*** Opening of Records shown ***

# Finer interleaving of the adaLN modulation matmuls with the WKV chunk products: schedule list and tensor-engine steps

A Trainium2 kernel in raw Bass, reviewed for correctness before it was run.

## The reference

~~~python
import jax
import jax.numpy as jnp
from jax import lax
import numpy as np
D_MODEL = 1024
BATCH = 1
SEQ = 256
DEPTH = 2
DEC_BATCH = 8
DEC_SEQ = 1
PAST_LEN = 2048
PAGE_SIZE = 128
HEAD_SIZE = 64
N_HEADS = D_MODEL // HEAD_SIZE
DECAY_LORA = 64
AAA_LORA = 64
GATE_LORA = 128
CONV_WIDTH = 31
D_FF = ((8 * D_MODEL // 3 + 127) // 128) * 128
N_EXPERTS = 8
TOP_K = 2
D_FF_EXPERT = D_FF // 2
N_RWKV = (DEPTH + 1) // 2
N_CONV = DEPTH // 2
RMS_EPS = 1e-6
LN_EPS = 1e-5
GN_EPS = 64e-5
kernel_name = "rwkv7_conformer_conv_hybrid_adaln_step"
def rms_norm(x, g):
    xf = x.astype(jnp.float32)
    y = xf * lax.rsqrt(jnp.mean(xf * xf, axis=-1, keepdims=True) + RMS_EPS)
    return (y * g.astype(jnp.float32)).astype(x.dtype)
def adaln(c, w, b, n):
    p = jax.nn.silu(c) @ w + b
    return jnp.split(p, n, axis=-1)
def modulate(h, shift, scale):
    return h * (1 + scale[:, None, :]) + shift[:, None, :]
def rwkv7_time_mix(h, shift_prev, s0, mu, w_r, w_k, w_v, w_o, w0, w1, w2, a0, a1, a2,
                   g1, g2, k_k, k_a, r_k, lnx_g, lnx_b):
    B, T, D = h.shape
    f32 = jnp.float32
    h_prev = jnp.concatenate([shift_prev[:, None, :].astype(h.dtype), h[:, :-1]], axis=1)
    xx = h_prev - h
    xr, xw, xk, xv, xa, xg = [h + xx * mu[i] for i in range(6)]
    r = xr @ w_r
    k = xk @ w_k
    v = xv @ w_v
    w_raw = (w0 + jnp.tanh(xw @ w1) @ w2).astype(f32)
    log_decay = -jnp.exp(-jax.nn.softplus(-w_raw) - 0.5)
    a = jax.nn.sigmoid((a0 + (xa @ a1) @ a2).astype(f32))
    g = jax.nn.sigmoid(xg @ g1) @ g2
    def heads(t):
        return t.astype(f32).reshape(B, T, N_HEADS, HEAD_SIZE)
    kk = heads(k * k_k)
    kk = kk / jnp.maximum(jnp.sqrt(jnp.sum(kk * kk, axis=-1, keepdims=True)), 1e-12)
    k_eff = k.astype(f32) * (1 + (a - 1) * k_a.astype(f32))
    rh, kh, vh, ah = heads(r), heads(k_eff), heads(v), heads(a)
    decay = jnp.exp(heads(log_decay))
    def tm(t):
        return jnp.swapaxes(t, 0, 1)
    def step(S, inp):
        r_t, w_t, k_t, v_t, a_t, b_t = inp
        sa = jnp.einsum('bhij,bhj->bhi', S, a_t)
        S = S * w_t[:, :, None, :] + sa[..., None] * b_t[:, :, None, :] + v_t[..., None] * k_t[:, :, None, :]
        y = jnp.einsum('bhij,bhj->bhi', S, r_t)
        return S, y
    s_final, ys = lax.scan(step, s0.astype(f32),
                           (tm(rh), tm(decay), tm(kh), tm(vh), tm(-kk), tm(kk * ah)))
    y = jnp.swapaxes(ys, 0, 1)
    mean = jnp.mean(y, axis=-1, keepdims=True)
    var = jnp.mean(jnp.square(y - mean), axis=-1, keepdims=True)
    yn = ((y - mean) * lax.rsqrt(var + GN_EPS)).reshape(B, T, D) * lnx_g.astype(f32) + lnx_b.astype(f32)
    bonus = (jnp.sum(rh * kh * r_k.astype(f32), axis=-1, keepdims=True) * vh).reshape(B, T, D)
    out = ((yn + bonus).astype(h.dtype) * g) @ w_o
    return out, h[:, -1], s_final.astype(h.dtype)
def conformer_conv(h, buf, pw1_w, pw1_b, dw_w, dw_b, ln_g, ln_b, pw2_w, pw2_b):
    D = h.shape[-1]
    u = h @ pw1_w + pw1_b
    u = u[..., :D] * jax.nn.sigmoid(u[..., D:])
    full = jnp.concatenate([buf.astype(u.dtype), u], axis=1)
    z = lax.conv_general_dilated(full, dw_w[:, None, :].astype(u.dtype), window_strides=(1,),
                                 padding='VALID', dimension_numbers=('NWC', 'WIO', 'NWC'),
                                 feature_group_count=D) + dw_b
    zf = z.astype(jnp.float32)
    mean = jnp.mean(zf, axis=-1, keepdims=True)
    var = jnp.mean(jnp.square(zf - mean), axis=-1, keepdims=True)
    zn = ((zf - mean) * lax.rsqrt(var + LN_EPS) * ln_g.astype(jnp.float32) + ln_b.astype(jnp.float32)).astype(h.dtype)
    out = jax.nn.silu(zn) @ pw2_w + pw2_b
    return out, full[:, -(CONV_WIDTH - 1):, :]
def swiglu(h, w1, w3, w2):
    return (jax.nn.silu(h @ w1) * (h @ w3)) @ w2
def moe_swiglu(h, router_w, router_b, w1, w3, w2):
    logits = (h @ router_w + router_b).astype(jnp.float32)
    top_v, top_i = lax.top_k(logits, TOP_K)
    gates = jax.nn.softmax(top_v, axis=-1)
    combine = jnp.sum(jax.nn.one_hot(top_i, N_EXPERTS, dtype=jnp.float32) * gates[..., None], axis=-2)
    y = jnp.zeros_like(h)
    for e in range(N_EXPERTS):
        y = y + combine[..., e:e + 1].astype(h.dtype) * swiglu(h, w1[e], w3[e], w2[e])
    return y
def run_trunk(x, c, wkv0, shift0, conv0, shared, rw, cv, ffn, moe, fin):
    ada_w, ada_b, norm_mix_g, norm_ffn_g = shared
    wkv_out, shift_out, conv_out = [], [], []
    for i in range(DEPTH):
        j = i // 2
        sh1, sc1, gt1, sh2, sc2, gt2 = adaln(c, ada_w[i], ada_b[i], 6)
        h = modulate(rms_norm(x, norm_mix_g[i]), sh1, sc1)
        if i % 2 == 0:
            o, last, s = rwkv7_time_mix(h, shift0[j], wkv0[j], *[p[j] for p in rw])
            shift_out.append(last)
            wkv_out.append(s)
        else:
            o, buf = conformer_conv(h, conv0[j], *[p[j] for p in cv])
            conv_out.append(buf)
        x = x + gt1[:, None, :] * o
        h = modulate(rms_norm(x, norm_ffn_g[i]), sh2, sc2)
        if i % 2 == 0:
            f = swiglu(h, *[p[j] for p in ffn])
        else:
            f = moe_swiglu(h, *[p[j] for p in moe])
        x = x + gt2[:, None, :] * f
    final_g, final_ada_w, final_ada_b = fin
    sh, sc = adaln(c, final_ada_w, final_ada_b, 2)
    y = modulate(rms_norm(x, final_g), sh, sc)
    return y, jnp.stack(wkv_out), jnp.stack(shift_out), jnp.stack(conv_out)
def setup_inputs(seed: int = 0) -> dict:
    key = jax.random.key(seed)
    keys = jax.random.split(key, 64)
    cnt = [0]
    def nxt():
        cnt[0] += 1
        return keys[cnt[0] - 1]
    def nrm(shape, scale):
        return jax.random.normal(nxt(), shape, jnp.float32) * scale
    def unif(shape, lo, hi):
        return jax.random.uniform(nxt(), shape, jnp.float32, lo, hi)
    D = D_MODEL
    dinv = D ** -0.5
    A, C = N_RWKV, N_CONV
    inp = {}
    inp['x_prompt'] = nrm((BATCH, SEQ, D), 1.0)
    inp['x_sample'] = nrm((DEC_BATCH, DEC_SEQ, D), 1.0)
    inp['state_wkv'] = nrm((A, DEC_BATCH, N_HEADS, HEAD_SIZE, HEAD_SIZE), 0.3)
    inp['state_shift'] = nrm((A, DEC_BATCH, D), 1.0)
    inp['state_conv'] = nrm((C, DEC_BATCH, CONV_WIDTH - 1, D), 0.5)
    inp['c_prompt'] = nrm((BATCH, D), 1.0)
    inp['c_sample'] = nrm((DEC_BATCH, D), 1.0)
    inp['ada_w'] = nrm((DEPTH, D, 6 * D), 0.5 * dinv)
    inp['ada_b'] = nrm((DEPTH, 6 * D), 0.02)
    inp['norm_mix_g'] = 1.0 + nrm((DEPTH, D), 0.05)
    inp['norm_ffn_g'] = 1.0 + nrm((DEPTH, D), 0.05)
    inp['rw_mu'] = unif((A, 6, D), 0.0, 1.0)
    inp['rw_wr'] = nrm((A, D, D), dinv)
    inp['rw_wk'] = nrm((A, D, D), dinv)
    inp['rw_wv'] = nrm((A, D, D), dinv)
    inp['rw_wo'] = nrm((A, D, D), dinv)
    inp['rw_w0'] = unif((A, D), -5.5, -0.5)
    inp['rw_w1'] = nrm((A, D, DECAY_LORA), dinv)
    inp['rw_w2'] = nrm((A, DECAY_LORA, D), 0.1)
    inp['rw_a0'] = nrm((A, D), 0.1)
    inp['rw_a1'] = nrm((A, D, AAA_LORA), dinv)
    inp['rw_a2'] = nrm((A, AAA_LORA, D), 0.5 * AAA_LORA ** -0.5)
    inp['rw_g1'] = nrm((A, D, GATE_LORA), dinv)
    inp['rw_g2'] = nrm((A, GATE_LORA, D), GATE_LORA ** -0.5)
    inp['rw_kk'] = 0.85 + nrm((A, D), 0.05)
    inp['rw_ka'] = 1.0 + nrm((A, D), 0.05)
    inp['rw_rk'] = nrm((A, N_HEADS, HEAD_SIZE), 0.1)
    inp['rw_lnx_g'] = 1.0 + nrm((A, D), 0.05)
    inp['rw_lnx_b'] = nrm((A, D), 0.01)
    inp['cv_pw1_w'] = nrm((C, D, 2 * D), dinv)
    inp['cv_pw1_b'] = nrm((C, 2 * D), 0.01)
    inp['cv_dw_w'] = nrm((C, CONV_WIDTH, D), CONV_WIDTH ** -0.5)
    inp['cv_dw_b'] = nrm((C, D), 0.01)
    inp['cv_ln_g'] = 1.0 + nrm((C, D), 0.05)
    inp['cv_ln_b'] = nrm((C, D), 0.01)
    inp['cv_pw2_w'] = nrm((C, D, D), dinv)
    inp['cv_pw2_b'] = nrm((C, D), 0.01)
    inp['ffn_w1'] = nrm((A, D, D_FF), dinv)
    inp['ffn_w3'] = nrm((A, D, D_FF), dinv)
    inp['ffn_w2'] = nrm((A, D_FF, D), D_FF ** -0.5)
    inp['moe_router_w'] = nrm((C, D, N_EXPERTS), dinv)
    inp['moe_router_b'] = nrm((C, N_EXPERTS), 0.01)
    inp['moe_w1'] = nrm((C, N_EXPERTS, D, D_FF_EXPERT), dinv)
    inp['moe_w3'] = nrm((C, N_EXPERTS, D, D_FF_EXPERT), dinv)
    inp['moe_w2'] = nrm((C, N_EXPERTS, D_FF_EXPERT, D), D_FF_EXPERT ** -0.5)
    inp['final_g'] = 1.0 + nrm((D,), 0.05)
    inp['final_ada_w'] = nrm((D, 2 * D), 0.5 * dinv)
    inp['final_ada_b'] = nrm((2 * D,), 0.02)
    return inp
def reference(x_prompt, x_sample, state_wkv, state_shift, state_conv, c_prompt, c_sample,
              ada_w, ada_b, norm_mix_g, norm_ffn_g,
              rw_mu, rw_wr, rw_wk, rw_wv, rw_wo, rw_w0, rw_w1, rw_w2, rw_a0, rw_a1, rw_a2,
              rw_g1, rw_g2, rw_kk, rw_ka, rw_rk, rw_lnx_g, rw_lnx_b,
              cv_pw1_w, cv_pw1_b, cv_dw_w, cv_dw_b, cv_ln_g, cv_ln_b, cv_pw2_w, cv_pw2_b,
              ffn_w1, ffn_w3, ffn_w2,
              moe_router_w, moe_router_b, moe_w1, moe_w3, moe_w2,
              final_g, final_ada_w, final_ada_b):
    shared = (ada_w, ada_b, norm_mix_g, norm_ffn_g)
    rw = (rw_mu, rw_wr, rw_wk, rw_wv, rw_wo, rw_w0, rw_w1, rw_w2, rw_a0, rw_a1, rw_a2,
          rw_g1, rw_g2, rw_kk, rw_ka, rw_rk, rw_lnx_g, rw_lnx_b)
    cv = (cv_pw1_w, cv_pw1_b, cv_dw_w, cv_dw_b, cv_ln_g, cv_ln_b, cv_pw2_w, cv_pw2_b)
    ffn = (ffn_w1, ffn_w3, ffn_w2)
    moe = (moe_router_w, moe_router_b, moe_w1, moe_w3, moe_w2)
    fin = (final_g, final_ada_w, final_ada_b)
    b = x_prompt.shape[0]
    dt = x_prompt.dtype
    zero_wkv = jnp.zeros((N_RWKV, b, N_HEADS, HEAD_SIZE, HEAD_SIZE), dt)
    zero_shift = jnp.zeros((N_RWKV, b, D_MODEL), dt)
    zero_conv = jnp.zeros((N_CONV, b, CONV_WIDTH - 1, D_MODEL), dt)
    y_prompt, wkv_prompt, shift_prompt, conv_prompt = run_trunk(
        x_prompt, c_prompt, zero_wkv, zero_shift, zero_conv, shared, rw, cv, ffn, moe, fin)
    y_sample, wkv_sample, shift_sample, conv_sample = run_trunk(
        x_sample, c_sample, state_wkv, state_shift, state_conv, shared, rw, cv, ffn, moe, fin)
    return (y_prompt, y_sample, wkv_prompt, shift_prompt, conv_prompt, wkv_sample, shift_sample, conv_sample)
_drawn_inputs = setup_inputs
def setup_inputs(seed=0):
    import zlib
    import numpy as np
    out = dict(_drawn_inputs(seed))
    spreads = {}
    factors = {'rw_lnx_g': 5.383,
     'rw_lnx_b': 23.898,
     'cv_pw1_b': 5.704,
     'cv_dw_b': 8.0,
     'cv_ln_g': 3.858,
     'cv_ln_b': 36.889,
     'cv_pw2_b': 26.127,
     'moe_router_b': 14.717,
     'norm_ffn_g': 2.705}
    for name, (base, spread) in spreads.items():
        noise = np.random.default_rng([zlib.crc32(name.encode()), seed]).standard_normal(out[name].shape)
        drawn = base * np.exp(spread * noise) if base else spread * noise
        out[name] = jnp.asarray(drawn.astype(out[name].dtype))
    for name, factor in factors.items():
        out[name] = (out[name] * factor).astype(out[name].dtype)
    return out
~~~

*** Close of Records shown ***

--- Brief ---
In the entries above, the lines between the one holding "return h * (1" and the one holding "y = jnp.swapaxes(ys, 0, 1)", inclusive, are to be printed exactly as written, and those alone.

--- Written solution ---
    return h * (1 + scale[:, None, :]) + shift[:, None, :]
def rwkv7_time_mix(h, shift_prev, s0, mu, w_r, w_k, w_v, w_o, w0, w1, w2, a0, a1, a2,
                   g1, g2, k_k, k_a, r_k, lnx_g, lnx_b):
    B, T, D = h.shape
    f32 = jnp.float32
    h_prev = jnp.concatenate([shift_prev[:, None, :].astype(h.dtype), h[:, :-1]], axis=1)
    xx = h_prev - h
    xr, xw, xk, xv, xa, xg = [h + xx * mu[i] for i in range(6)]
    r = xr @ w_r
    k = xk @ w_k
    v = xv @ w_v
    w_raw = (w0 + jnp.tanh(xw @ w1) @ w2).astype(f32)
    log_decay = -jnp.exp(-jax.nn.softplus(-w_raw) - 0.5)
    a = jax.nn.sigmoid((a0 + (xa @ a1) @ a2).astype(f32))
    g = jax.nn.sigmoid(xg @ g1) @ g2
    def heads(t):
        return t.astype(f32).reshape(B, T, N_HEADS, HEAD_SIZE)
    kk = heads(k * k_k)
    kk = kk / jnp.maximum(jnp.sqrt(jnp.sum(kk * kk, axis=-1, keepdims=True)), 1e-12)
    k_eff = k.astype(f32) * (1 + (a - 1) * k_a.astype(f32))
    rh, kh, vh, ah = heads(r), heads(k_eff), heads(v), heads(a)
    decay = jnp.exp(heads(log_decay))
    def tm(t):
        return jnp.swapaxes(t, 0, 1)
    def step(S, inp):
        r_t, w_t, k_t, v_t, a_t, b_t = inp
        sa = jnp.einsum('bhij,bhj->bhi', S, a_t)
        S = S * w_t[:, :, None, :] + sa[..., None] * b_t[:, :, None, :] + v_t[..., None] * k_t[:, :, None, :]
        y = jnp.einsum('bhij,bhj->bhi', S, r_t)
        return S, y
    s_final, ys = lax.scan(step, s0.astype(f32),
                           (tm(rh), tm(decay), tm(kh), tm(vh), tm(-kk), tm(kk * ah)))
    y = jnp.swapaxes(ys, 0, 1)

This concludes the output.